-------- Data for this task --------

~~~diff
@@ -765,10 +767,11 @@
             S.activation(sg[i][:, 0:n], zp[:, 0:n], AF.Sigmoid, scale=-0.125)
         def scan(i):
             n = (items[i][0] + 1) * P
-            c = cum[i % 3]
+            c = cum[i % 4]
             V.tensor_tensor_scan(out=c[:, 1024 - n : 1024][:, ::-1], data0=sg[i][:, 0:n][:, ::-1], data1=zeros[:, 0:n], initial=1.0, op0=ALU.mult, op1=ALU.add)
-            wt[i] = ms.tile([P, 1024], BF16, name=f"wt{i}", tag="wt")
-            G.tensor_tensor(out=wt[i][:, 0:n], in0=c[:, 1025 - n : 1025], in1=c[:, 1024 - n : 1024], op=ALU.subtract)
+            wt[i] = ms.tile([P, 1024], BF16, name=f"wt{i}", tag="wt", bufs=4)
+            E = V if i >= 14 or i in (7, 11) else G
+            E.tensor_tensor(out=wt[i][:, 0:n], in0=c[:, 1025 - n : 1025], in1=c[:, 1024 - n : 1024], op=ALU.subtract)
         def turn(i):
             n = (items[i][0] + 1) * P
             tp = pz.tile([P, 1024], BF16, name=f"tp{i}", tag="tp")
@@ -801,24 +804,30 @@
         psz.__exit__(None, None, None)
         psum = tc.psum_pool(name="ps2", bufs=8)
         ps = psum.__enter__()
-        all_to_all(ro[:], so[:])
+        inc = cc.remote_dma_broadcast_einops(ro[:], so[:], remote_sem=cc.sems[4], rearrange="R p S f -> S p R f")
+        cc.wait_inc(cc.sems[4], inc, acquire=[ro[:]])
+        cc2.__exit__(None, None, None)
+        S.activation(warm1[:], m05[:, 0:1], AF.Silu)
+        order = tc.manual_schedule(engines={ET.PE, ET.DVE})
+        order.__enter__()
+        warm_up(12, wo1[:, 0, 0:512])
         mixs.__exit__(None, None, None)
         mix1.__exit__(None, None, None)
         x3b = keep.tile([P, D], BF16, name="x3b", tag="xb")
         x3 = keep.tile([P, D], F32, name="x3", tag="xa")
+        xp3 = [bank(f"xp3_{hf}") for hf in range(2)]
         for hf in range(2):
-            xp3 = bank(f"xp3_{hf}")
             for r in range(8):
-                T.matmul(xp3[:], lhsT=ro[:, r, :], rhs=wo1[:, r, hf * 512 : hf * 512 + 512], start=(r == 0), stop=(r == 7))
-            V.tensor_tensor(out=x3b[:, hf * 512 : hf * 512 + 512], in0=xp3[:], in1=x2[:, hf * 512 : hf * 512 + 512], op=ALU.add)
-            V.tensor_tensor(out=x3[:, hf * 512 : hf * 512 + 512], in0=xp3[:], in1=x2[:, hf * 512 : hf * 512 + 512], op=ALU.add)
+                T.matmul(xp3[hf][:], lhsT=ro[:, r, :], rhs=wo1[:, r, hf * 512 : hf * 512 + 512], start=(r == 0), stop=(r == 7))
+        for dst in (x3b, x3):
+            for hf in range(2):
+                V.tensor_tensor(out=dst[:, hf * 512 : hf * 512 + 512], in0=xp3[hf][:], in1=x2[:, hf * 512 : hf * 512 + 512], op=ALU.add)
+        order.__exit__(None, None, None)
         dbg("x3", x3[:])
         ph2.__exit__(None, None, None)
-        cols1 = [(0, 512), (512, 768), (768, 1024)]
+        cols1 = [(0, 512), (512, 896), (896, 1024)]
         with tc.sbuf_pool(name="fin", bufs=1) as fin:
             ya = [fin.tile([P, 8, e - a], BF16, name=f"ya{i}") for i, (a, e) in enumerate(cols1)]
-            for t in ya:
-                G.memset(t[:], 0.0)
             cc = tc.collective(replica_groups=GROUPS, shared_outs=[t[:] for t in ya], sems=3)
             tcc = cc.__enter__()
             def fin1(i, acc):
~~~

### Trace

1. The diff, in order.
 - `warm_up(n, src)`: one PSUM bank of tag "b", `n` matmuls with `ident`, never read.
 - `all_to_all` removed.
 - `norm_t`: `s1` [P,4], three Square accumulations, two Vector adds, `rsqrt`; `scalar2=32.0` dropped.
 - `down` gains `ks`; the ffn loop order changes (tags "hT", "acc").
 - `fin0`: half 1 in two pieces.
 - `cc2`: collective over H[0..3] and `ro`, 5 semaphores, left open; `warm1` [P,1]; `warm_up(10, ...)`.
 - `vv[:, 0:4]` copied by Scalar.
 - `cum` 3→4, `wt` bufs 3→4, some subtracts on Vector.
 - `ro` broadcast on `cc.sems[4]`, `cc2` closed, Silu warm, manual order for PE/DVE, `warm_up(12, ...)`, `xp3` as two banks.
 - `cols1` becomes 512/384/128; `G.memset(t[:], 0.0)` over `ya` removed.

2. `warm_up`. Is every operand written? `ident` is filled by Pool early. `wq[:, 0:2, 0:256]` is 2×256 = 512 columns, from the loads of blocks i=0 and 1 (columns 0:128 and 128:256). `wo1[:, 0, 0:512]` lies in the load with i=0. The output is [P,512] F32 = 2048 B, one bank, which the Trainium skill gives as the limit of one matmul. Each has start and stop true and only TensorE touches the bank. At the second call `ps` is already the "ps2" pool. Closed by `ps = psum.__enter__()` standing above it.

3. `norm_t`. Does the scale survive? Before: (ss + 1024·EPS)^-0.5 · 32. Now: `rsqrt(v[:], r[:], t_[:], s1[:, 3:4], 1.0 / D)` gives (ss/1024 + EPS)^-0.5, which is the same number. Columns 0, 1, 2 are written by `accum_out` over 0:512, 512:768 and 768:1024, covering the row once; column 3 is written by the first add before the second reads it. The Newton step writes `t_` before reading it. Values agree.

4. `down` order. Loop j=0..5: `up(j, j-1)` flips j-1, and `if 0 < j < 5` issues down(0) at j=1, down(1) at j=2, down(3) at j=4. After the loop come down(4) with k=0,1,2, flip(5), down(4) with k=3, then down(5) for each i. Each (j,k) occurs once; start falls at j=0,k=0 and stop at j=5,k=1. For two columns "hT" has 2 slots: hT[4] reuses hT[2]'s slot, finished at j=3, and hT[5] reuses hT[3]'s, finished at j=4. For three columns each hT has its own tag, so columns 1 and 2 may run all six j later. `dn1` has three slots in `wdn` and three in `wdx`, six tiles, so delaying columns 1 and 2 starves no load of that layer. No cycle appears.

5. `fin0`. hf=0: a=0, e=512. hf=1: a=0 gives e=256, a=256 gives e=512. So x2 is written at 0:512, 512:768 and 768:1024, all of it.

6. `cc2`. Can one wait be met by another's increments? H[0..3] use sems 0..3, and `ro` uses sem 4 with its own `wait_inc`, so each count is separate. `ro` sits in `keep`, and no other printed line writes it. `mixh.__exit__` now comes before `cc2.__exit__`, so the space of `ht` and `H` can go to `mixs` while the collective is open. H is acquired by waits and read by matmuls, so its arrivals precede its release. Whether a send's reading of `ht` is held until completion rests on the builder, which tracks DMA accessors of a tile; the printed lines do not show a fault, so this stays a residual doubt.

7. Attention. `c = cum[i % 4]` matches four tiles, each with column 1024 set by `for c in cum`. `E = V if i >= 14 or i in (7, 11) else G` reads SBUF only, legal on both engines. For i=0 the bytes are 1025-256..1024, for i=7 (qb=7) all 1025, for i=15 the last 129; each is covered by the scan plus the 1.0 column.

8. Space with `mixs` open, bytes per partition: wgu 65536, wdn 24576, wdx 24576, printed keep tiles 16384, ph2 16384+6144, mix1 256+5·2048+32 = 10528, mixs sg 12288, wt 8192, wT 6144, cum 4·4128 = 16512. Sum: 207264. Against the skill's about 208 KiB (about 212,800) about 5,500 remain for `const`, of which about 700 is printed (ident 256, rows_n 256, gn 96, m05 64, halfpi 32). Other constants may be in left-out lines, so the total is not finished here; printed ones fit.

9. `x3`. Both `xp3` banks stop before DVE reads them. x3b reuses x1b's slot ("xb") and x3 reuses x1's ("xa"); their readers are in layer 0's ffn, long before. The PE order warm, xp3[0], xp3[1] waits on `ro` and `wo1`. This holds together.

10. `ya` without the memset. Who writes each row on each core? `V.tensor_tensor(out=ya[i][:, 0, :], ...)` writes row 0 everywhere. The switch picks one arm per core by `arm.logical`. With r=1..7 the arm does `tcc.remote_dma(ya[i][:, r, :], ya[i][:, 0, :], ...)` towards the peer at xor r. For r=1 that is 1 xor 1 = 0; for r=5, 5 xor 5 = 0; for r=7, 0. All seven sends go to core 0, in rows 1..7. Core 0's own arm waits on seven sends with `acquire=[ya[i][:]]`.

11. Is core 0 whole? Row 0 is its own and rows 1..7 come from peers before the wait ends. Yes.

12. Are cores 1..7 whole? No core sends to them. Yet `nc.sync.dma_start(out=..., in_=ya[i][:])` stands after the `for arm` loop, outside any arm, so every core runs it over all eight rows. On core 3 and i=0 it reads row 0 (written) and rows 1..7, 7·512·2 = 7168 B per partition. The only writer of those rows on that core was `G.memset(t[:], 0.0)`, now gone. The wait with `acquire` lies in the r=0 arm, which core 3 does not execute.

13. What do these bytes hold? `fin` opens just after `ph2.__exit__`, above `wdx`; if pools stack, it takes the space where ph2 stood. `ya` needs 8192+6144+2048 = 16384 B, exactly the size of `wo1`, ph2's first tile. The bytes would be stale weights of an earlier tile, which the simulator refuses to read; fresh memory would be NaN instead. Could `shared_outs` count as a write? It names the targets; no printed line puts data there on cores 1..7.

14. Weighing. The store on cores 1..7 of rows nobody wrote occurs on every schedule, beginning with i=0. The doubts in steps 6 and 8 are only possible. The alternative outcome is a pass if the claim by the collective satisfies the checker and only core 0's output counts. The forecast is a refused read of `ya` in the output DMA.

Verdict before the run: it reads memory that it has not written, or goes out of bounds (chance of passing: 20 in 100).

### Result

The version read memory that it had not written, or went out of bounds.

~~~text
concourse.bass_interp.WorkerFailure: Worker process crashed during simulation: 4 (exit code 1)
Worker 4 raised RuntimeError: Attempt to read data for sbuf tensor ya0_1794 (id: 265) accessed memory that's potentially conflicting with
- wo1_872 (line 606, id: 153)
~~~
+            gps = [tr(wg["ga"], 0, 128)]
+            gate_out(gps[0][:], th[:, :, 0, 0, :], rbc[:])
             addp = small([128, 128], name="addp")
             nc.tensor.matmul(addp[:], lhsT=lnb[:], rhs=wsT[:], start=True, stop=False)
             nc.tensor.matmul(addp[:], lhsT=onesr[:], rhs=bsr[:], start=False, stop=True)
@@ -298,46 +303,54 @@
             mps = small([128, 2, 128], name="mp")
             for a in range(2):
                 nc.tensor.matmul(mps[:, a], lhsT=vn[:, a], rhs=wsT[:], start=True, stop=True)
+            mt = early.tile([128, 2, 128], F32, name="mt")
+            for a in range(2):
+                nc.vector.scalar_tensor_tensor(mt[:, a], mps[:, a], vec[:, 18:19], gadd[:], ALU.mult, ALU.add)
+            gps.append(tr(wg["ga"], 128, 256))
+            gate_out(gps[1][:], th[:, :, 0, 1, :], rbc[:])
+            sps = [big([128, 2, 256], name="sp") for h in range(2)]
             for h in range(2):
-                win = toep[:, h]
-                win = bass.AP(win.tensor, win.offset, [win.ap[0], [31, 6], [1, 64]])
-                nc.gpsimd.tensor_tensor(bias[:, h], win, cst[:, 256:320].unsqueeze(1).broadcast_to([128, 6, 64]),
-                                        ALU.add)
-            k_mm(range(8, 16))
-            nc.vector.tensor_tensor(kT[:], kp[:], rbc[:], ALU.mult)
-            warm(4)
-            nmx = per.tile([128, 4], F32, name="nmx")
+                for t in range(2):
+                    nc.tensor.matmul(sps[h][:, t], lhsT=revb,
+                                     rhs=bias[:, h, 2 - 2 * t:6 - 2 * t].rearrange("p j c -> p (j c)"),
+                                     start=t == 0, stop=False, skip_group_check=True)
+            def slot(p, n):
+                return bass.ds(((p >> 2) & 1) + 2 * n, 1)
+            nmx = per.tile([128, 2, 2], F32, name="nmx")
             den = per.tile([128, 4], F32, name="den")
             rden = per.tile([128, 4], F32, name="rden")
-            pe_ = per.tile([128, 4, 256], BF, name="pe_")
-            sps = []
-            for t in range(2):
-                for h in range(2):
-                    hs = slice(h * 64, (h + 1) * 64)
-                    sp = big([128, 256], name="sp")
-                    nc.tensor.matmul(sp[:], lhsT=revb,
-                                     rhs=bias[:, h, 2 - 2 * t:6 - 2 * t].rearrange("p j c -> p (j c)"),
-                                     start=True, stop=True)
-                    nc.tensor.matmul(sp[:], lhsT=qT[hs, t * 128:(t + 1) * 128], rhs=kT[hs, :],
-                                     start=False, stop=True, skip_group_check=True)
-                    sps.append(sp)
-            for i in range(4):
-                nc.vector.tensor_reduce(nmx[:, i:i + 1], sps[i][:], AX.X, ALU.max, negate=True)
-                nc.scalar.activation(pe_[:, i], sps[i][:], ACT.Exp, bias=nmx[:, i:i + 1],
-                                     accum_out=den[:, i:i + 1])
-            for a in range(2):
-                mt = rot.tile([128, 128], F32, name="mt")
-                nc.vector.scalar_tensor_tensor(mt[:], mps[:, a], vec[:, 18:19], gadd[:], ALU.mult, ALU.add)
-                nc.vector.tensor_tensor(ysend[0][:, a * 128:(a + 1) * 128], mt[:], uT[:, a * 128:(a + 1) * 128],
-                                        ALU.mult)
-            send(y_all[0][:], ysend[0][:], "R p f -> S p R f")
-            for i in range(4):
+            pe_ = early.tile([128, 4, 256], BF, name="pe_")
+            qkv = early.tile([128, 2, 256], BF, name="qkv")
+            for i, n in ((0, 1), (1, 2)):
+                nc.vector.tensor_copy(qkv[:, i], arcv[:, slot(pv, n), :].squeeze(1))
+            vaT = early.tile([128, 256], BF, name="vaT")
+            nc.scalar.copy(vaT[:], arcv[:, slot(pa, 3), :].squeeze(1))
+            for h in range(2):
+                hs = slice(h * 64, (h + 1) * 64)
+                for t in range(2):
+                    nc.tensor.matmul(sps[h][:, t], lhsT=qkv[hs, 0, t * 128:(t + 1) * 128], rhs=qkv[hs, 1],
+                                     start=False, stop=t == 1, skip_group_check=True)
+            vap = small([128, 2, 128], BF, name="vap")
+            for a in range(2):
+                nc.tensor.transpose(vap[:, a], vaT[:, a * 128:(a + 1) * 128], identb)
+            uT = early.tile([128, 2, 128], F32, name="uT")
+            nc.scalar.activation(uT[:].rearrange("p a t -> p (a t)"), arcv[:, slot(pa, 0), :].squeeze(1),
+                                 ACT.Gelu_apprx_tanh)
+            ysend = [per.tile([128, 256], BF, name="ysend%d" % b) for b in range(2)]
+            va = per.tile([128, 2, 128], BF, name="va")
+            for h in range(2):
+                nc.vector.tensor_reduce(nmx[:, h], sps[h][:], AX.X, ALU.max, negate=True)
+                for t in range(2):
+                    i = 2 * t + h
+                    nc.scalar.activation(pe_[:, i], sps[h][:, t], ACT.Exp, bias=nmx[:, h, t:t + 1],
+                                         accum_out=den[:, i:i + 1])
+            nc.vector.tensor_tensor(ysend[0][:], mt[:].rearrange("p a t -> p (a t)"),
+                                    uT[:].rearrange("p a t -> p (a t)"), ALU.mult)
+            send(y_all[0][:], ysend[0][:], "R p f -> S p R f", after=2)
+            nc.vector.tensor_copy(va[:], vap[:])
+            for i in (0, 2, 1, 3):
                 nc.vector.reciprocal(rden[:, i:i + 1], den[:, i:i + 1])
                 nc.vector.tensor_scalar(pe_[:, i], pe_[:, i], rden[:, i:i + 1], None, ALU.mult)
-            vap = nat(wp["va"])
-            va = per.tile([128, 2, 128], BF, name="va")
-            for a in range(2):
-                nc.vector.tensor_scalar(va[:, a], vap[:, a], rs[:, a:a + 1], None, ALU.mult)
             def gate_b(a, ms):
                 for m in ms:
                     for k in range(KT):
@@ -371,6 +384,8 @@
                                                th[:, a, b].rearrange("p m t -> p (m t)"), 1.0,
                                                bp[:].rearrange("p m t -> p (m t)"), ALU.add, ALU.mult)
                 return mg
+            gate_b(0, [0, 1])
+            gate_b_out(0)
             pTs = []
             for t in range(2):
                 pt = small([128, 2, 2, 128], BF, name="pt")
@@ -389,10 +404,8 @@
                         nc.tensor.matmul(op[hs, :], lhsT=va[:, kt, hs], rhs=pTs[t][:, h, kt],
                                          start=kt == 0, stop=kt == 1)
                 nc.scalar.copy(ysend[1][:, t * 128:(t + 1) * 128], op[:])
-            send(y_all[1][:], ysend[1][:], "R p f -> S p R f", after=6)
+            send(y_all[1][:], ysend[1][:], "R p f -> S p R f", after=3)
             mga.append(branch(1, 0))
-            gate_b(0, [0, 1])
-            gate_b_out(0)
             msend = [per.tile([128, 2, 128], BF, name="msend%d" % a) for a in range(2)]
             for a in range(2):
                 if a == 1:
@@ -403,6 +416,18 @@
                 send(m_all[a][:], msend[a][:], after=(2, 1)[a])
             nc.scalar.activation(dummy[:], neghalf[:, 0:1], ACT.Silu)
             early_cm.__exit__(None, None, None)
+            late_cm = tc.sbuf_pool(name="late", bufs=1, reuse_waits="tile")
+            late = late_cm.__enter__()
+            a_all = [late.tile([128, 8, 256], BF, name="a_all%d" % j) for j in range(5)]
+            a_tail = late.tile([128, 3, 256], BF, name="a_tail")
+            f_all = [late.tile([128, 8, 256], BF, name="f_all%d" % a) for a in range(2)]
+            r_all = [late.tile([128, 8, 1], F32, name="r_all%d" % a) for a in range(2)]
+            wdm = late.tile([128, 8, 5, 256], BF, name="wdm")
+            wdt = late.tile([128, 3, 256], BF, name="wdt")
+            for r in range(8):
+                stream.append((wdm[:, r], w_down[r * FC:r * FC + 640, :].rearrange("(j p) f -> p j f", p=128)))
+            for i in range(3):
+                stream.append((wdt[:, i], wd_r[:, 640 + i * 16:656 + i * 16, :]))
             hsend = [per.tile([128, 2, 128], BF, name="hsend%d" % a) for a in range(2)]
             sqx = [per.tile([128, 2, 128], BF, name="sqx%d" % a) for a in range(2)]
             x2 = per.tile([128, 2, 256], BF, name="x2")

--------

◆ Task objective: The answer must be the number of lines in the records where the string "bounds" is found, stated alone.

◆ Written answer: 2